▶ _BRIEF_
Print the data that follows, exactly and completely.

(Beginning of RECORDED DATA)

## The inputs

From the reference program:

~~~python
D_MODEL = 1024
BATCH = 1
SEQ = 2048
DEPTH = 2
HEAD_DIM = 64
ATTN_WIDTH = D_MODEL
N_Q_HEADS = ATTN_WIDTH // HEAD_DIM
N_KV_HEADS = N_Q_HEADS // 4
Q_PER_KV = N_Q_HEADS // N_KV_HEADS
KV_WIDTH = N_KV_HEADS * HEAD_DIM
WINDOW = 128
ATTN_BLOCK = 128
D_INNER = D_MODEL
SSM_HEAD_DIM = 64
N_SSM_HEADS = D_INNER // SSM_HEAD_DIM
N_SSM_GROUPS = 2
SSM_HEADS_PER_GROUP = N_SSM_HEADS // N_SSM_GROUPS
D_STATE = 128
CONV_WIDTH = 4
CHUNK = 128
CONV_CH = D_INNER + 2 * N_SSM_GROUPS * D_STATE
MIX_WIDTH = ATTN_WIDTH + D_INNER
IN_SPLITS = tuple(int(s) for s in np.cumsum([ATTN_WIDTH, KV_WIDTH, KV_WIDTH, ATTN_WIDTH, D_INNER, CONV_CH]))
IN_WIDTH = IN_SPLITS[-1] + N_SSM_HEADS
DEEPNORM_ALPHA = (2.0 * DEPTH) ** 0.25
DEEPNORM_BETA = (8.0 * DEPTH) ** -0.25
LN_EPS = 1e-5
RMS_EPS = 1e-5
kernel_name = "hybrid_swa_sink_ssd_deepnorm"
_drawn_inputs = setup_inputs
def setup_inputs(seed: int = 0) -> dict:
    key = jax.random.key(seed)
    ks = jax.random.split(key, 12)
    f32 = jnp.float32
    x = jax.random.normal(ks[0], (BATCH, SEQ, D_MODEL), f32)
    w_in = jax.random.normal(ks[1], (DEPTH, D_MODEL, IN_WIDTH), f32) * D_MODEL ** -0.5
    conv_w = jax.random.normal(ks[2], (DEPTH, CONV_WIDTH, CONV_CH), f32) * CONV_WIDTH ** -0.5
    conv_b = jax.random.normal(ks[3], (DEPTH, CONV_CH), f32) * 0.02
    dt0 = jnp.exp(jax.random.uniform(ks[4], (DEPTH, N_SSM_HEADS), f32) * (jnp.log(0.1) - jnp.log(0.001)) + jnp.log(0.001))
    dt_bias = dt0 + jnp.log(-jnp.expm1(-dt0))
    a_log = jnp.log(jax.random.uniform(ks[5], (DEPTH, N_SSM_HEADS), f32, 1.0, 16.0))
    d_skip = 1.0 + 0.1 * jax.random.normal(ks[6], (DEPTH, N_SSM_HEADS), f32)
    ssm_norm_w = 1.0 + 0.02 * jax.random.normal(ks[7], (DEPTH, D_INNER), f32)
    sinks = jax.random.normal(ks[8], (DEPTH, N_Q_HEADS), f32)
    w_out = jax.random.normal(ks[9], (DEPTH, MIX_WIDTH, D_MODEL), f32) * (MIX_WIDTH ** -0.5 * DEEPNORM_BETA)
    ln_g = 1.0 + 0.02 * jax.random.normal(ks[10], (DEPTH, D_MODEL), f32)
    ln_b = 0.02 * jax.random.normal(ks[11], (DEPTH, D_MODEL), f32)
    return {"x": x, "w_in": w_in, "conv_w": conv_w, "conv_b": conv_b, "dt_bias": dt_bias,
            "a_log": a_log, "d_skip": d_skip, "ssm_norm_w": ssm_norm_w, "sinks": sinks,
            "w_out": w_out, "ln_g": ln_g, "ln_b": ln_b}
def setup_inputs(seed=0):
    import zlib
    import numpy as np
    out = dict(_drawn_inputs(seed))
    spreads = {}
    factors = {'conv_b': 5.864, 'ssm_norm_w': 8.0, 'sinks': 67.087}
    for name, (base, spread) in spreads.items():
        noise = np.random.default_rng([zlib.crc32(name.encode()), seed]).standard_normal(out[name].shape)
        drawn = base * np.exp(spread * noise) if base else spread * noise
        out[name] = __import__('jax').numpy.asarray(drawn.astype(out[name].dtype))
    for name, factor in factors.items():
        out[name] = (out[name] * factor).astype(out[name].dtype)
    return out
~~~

(End of RECORDED DATA)

▶ _ANSWER AREA_
## The inputs

From the reference program:

~~~python
D_MODEL = 1024
BATCH = 1
SEQ = 2048
DEPTH = 2
HEAD_DIM = 64
ATTN_WIDTH = D_MODEL
N_Q_HEADS = ATTN_WIDTH // HEAD_DIM
N_KV_HEADS = N_Q_HEADS // 4
Q_PER_KV = N_Q_HEADS // N_KV_HEADS
KV_WIDTH = N_KV_HEADS * HEAD_DIM
WINDOW = 128
ATTN_BLOCK = 128
D_INNER = D_MODEL
SSM_HEAD_DIM = 64
N_SSM_HEADS = D_INNER // SSM_HEAD_DIM
N_SSM_GROUPS = 2
SSM_HEADS_PER_GROUP = N_SSM_HEADS // N_SSM_GROUPS
D_STATE = 128
CONV_WIDTH = 4
CHUNK = 128
CONV_CH = D_INNER + 2 * N_SSM_GROUPS * D_STATE
MIX_WIDTH = ATTN_WIDTH + D_INNER
IN_SPLITS = tuple(int(s) for s in np.cumsum([ATTN_WIDTH, KV_WIDTH, KV_WIDTH, ATTN_WIDTH, D_INNER, CONV_CH]))
IN_WIDTH = IN_SPLITS[-1] + N_SSM_HEADS
DEEPNORM_ALPHA = (2.0 * DEPTH) ** 0.25
DEEPNORM_BETA = (8.0 * DEPTH) ** -0.25
LN_EPS = 1e-5
RMS_EPS = 1e-5
kernel_name = "hybrid_swa_sink_ssd_deepnorm"
_drawn_inputs = setup_inputs
def setup_inputs(seed: int = 0) -> dict:
    key = jax.random.key(seed)
    ks = jax.random.split(key, 12)
    f32 = jnp.float32
    x = jax.random.normal(ks[0], (BATCH, SEQ, D_MODEL), f32)
    w_in = jax.random.normal(ks[1], (DEPTH, D_MODEL, IN_WIDTH), f32) * D_MODEL ** -0.5
    conv_w = jax.random.normal(ks[2], (DEPTH, CONV_WIDTH, CONV_CH), f32) * CONV_WIDTH ** -0.5
    conv_b = jax.random.normal(ks[3], (DEPTH, CONV_CH), f32) * 0.02
    dt0 = jnp.exp(jax.random.uniform(ks[4], (DEPTH, N_SSM_HEADS), f32) * (jnp.log(0.1) - jnp.log(0.001)) + jnp.log(0.001))
    dt_bias = dt0 + jnp.log(-jnp.expm1(-dt0))
    a_log = jnp.log(jax.random.uniform(ks[5], (DEPTH, N_SSM_HEADS), f32, 1.0, 16.0))
    d_skip = 1.0 + 0.1 * jax.random.normal(ks[6], (DEPTH, N_SSM_HEADS), f32)
    ssm_norm_w = 1.0 + 0.02 * jax.random.normal(ks[7], (DEPTH, D_INNER), f32)
    sinks = jax.random.normal(ks[8], (DEPTH, N_Q_HEADS), f32)
    w_out = jax.random.normal(ks[9], (DEPTH, MIX_WIDTH, D_MODEL), f32) * (MIX_WIDTH ** -0.5 * DEEPNORM_BETA)
    ln_g = 1.0 + 0.02 * jax.random.normal(ks[10], (DEPTH, D_MODEL), f32)
    ln_b = 0.02 * jax.random.normal(ks[11], (DEPTH, D_MODEL), f32)
    return {"x": x, "w_in": w_in, "conv_w": conv_w, "conv_b": conv_b, "dt_bias": dt_bias,
            "a_log": a_log, "d_skip": d_skip, "ssm_norm_w": ssm_norm_w, "sinks": sinks,
            "w_out": w_out, "ln_g": ln_g, "ln_b": ln_b}
def setup_inputs(seed=0):
    import zlib
    import numpy as np
    out = dict(_drawn_inputs(seed))
    spreads = {}
    factors = {'conv_b': 5.864, 'ssm_norm_w': 8.0, 'sinks': 67.087}
    for name, (base, spread) in spreads.items():
        noise = np.random.default_rng([zlib.crc32(name.encode()), seed]).standard_normal(out[name].shape)
        drawn = base * np.exp(spread * noise) if base else spread * noise
        out[name] = __import__('jax').numpy.asarray(drawn.astype(out[name].dtype))
    for name, factor in factors.items():
        out[name] = (out[name] * factor).astype(out[name].dtype)
    return out
~~~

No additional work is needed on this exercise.